■ **TASK DIRECTIONS**: Which lines below fall between the one containing "and are untouched." and the one containing "## The review in hindsight"? Repeat them exactly, counting both of those lines, and add nothing else.

(Items from a dataset)
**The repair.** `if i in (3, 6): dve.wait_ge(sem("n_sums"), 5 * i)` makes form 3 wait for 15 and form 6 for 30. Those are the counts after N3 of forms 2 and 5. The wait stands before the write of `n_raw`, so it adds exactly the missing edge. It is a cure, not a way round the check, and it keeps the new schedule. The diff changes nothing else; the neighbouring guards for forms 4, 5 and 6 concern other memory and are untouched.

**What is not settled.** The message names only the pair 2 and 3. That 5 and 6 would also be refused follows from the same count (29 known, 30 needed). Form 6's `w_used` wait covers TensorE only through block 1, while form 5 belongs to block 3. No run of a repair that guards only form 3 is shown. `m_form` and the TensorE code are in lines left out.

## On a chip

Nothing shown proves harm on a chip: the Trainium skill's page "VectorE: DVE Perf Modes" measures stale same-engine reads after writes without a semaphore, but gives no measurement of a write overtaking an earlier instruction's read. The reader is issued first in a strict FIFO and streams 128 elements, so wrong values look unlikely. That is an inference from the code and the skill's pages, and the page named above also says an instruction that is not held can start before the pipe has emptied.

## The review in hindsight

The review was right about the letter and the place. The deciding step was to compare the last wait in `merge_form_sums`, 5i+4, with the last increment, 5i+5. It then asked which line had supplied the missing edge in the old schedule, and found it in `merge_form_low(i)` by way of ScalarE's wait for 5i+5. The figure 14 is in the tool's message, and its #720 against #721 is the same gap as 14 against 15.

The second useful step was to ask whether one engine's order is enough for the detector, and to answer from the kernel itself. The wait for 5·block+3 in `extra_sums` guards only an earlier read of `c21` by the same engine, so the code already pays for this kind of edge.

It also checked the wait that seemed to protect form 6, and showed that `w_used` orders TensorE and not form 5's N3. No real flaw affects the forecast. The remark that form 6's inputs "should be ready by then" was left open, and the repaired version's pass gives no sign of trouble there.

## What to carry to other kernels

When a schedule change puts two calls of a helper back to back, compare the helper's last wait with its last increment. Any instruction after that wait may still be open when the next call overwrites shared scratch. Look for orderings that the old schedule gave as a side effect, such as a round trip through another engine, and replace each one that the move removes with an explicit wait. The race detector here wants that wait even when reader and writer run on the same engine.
* * *
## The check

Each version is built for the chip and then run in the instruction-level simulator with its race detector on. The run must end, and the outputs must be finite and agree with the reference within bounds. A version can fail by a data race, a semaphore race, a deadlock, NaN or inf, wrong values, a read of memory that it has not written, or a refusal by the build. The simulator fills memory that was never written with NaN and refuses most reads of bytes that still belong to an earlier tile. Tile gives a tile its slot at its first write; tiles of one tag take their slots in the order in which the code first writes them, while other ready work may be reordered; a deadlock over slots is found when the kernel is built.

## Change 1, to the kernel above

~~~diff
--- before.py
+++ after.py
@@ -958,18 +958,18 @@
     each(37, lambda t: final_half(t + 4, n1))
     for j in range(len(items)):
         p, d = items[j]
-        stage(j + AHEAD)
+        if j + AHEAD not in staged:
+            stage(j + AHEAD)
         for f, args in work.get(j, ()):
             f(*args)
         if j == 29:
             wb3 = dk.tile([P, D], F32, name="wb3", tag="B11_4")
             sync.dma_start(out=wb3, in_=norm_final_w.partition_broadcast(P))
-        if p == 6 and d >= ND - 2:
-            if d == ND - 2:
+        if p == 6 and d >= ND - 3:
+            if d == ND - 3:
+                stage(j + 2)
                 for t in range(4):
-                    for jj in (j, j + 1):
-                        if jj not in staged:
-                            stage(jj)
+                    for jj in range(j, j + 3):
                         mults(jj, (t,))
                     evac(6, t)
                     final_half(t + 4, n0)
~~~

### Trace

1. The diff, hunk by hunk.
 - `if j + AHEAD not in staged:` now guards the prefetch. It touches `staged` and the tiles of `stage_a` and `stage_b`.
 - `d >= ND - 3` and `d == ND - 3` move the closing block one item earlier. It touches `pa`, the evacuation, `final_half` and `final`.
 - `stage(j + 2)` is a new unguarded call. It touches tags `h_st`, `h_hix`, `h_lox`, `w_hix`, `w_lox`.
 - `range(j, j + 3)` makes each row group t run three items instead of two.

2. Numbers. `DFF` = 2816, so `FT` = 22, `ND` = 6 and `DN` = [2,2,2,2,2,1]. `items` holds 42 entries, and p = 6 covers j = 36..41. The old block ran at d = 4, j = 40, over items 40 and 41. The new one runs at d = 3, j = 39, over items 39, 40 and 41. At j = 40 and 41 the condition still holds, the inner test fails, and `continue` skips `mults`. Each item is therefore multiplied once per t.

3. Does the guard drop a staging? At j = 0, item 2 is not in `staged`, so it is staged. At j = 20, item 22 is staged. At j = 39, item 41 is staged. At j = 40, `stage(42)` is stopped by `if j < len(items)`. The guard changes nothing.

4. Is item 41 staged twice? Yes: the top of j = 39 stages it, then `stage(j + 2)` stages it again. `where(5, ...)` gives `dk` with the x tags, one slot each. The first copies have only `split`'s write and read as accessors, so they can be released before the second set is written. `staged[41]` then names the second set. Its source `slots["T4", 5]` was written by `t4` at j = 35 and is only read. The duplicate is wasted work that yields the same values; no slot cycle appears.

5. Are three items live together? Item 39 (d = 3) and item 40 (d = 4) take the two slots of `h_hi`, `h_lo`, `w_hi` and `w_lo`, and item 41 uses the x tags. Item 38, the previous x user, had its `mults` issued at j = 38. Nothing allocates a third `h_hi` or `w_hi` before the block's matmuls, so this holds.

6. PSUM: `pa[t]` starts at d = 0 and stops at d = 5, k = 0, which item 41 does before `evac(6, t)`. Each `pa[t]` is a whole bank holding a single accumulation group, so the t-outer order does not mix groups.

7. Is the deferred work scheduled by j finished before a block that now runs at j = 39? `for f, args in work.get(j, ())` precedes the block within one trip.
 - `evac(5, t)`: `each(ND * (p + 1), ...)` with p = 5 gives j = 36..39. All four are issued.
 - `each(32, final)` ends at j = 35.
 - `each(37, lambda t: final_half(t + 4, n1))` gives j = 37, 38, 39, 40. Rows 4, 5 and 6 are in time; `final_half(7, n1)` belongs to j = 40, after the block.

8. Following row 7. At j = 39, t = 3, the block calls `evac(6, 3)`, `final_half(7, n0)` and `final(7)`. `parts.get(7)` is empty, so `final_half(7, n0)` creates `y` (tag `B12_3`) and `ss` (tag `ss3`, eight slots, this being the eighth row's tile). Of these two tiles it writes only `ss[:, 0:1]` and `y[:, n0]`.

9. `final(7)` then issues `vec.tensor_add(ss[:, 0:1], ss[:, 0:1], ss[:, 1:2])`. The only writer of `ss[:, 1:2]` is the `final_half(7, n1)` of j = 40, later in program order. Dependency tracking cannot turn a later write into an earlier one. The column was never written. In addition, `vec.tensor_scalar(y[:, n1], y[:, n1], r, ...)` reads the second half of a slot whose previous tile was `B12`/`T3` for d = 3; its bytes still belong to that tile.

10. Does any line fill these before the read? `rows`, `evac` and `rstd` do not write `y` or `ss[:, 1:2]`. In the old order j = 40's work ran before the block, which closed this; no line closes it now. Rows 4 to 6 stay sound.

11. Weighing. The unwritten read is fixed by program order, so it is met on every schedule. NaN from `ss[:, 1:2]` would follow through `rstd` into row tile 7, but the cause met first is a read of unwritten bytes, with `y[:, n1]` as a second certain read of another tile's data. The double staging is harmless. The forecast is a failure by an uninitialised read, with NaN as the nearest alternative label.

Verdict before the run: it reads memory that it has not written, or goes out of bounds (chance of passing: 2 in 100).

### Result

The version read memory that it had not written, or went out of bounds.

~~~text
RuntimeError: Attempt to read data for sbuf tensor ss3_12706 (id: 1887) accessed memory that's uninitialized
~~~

■ **WORKED SOLUTION**:
**The repair.** `if i in (3, 6): dve.wait_ge(sem("n_sums"), 5 * i)` makes form 3 wait for 15 and form 6 for 30. Those are the counts after N3 of forms 2 and 5. The wait stands before the write of `n_raw`, so it adds exactly the missing edge. It is a cure, not a way round the check, and it keeps the new schedule. The diff changes nothing else; the neighbouring guards for forms 4, 5 and 6 concern other memory and are untouched.

**What is not settled.** The message names only the pair 2 and 3. That 5 and 6 would also be refused follows from the same count (29 known, 30 needed). Form 6's `w_used` wait covers TensorE only through block 1, while form 5 belongs to block 3. No run of a repair that guards only form 3 is shown. `m_form` and the TensorE code are in lines left out.

## On a chip

Nothing shown proves harm on a chip: the Trainium skill's page "VectorE: DVE Perf Modes" measures stale same-engine reads after writes without a semaphore, but gives no measurement of a write overtaking an earlier instruction's read. The reader is issued first in a strict FIFO and streams 128 elements, so wrong values look unlikely. That is an inference from the code and the skill's pages, and the page named above also says an instruction that is not held can start before the pipe has emptied.

## The review in hindsight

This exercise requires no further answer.